## Problem requirements
State the number of lines that hold "lambda" in the records below, with no other words.

## The data
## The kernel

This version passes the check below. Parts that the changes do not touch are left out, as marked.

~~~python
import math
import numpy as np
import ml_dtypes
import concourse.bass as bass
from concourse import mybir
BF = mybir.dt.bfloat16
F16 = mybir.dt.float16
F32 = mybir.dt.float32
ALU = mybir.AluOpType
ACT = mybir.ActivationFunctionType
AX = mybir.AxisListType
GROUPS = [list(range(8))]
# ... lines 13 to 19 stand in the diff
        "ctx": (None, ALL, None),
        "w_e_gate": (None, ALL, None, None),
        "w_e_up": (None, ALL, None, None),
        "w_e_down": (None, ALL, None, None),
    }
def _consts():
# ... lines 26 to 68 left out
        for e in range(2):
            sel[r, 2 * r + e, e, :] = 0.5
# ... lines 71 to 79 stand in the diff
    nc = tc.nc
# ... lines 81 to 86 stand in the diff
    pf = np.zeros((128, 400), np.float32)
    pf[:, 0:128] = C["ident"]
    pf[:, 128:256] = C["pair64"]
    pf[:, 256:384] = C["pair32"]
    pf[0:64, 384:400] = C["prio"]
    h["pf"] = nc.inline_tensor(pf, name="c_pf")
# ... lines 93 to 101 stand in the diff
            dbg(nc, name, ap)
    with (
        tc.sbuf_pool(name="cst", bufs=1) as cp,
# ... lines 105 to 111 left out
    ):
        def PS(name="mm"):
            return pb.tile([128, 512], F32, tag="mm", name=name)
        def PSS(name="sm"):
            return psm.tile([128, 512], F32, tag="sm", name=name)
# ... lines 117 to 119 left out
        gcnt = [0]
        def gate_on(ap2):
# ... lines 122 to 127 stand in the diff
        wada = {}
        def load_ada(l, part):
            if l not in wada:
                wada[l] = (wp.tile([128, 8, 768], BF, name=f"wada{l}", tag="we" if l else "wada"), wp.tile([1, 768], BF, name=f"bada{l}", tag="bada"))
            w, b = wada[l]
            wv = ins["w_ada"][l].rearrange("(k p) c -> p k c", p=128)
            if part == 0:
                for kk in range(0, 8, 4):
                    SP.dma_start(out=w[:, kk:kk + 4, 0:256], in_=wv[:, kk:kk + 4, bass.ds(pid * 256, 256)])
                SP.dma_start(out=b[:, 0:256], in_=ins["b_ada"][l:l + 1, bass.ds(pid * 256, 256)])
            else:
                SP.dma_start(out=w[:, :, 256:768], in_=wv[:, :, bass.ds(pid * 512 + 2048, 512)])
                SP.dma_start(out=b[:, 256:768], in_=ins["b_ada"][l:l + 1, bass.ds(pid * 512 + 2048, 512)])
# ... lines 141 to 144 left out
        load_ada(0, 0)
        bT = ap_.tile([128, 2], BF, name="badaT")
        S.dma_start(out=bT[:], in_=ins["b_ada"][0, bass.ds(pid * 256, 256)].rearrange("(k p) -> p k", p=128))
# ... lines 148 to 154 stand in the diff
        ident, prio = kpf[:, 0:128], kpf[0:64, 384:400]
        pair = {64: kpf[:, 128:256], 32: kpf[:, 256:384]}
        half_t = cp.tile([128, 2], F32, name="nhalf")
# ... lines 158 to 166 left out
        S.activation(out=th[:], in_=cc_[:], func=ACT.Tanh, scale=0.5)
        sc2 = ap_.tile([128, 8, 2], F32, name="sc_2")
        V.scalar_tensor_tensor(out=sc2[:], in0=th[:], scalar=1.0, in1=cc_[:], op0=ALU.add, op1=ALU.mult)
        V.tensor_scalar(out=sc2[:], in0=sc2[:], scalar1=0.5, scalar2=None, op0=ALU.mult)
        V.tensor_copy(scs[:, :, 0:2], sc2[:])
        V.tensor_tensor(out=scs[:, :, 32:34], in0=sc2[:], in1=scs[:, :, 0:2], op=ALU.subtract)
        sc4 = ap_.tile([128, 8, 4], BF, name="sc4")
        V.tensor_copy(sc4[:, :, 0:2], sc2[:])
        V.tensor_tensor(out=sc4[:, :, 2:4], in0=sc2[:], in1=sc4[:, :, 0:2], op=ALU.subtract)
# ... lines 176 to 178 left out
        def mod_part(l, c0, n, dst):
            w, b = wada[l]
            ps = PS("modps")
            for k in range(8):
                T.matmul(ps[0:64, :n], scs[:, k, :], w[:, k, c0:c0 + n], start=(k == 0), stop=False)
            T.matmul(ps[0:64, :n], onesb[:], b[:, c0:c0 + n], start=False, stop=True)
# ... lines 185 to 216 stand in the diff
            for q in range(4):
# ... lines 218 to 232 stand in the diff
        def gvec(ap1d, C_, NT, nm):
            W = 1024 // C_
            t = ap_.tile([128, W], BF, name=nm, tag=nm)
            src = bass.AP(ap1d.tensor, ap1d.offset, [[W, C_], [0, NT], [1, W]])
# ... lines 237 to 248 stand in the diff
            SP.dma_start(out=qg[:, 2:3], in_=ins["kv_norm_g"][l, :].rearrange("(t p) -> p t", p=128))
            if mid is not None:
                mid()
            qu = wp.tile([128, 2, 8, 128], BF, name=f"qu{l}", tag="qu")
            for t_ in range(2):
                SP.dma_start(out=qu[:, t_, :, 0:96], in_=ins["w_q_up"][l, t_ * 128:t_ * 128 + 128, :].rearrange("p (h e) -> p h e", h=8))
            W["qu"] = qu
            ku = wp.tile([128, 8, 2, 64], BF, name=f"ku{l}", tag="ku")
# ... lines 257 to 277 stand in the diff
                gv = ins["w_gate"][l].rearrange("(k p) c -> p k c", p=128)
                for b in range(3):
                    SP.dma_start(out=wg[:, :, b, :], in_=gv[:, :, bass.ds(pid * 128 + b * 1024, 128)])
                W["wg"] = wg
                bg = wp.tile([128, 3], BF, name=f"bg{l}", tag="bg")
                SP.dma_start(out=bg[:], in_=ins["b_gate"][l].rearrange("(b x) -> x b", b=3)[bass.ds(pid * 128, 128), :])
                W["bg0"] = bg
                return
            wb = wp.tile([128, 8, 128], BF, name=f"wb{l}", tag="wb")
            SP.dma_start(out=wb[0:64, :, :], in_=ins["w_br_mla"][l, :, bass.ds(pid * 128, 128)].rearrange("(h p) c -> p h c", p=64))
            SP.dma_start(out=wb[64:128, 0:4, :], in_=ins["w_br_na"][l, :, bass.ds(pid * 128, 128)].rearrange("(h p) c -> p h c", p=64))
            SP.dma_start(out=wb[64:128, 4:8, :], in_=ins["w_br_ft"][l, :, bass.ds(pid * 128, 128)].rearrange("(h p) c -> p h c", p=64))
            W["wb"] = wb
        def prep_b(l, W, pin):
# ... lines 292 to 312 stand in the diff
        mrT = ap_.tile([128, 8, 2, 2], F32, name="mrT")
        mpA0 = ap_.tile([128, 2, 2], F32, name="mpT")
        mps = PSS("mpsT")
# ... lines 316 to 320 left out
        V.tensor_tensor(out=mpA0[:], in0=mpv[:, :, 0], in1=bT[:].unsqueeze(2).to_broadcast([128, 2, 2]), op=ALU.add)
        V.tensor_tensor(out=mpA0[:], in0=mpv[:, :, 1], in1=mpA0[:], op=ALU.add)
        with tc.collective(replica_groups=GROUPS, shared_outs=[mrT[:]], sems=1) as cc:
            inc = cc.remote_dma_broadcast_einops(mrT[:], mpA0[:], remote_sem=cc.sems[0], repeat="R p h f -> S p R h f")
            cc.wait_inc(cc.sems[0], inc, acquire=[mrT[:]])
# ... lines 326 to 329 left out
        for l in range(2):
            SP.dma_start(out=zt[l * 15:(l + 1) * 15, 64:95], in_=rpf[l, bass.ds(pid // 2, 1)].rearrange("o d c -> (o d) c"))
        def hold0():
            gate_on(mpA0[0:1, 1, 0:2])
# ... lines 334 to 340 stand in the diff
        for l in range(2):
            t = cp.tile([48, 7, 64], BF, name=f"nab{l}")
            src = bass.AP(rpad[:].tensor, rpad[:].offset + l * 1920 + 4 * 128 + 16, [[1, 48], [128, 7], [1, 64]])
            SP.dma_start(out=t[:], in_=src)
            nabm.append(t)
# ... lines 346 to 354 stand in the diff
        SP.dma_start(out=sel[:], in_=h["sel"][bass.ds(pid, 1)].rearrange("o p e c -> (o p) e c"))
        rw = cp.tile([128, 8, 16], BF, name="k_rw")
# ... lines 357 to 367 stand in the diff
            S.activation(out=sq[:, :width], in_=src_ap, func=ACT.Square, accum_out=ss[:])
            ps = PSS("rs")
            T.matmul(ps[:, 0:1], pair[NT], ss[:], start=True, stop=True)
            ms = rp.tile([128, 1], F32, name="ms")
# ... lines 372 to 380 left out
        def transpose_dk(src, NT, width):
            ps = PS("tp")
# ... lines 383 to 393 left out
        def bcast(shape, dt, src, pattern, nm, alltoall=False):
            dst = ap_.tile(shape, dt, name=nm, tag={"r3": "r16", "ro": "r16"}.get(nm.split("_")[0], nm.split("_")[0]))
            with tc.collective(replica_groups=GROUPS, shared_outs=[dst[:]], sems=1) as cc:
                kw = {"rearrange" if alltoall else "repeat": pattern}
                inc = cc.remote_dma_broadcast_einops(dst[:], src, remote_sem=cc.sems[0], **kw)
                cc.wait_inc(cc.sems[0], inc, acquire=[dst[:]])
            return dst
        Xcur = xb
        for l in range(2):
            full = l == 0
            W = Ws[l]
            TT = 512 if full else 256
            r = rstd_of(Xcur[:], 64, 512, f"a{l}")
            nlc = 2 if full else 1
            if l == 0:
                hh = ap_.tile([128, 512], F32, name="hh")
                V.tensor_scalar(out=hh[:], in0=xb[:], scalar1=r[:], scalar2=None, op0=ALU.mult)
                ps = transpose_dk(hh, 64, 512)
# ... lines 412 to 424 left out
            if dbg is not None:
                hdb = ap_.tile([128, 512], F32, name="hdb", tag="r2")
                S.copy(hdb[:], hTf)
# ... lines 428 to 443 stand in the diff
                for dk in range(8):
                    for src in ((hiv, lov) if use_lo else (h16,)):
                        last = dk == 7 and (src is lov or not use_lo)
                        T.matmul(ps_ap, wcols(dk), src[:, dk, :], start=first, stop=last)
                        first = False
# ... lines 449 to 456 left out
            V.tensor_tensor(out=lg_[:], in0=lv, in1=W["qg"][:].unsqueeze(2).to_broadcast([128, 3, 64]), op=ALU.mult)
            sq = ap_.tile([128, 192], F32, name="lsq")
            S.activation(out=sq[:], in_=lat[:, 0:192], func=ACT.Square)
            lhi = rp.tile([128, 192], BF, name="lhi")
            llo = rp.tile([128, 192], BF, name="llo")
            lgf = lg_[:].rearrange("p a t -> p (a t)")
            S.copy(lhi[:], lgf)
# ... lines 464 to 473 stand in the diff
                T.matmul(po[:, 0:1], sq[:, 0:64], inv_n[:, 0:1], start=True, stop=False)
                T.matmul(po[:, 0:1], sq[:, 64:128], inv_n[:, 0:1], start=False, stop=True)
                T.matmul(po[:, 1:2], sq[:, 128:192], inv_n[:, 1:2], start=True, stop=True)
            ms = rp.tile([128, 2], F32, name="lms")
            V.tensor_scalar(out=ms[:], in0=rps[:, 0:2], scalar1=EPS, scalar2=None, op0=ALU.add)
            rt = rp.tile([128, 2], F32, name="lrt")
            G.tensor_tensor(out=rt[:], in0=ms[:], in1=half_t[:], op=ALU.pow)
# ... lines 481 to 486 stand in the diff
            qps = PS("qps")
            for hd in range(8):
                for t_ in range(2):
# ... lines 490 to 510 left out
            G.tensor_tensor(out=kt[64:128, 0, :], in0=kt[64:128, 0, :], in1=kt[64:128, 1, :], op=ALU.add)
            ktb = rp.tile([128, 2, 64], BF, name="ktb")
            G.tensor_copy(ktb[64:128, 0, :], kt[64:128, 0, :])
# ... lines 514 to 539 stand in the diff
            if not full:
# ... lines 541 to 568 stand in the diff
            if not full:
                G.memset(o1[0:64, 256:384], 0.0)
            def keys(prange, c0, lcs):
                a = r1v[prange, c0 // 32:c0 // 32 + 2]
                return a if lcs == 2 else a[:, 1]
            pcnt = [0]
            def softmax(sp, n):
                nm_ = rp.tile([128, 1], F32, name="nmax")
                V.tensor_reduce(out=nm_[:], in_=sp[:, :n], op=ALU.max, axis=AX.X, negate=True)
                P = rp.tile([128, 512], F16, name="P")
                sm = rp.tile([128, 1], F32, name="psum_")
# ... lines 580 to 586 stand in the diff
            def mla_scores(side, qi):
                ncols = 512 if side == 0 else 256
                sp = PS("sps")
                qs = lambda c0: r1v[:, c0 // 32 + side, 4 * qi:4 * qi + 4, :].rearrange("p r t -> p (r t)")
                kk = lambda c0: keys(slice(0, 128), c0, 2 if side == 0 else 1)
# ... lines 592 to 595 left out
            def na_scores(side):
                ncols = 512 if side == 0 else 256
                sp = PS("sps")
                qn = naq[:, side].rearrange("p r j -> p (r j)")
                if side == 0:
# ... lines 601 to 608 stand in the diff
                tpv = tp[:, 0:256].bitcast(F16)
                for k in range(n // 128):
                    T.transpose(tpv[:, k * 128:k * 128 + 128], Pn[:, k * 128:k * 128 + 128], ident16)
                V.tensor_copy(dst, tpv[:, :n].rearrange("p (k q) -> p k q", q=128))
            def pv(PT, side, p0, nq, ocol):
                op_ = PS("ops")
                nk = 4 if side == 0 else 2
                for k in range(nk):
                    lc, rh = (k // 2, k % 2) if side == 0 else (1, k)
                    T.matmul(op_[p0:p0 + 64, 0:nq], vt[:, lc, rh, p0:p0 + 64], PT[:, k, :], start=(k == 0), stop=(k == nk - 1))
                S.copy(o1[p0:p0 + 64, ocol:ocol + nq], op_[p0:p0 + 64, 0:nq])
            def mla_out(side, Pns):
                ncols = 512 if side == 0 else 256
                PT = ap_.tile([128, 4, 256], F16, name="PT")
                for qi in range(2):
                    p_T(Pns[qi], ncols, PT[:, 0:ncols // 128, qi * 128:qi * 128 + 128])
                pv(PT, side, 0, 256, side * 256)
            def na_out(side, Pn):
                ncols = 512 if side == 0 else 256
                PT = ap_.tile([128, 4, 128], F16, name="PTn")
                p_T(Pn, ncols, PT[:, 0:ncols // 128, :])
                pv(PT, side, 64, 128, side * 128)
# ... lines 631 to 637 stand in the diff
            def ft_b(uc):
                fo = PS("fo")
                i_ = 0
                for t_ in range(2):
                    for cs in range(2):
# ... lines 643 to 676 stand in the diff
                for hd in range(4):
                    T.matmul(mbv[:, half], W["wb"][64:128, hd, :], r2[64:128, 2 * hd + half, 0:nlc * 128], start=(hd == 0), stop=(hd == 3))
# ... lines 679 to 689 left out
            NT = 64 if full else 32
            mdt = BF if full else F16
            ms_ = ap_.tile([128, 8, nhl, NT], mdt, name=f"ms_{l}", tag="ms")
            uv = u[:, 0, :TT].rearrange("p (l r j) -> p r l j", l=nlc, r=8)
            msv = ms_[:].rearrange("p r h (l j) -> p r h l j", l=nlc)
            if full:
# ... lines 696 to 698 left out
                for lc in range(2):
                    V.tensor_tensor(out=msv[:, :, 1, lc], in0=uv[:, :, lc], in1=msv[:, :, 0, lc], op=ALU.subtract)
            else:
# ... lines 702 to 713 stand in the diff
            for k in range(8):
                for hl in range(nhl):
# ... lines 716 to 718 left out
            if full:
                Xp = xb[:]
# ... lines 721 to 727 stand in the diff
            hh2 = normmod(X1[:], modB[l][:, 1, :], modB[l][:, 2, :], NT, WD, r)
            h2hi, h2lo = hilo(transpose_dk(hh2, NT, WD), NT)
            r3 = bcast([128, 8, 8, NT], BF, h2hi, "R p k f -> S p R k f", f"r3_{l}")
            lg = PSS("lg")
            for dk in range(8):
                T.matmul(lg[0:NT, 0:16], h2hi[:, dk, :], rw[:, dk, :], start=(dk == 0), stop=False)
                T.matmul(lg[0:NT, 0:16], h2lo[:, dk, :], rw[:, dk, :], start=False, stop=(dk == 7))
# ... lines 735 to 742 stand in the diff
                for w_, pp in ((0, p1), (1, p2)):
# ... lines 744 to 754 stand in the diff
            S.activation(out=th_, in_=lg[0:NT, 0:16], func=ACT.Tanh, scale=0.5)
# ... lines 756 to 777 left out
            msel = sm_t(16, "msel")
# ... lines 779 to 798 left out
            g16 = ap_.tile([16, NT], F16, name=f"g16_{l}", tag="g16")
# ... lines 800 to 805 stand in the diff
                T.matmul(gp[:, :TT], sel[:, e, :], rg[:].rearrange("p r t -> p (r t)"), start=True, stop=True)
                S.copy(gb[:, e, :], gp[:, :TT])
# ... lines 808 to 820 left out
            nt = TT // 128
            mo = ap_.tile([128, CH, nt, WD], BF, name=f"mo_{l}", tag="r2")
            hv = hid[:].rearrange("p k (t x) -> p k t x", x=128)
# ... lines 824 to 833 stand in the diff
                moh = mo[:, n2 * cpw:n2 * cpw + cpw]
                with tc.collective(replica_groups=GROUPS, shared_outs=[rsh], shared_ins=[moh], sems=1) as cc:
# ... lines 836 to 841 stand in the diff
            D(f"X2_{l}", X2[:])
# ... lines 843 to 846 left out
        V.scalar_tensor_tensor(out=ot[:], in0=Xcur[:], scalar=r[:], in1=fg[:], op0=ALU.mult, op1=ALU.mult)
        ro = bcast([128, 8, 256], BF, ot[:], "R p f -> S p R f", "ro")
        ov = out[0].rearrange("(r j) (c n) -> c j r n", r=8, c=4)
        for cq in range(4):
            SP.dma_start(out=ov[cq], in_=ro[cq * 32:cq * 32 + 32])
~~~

## Response to the exercise
2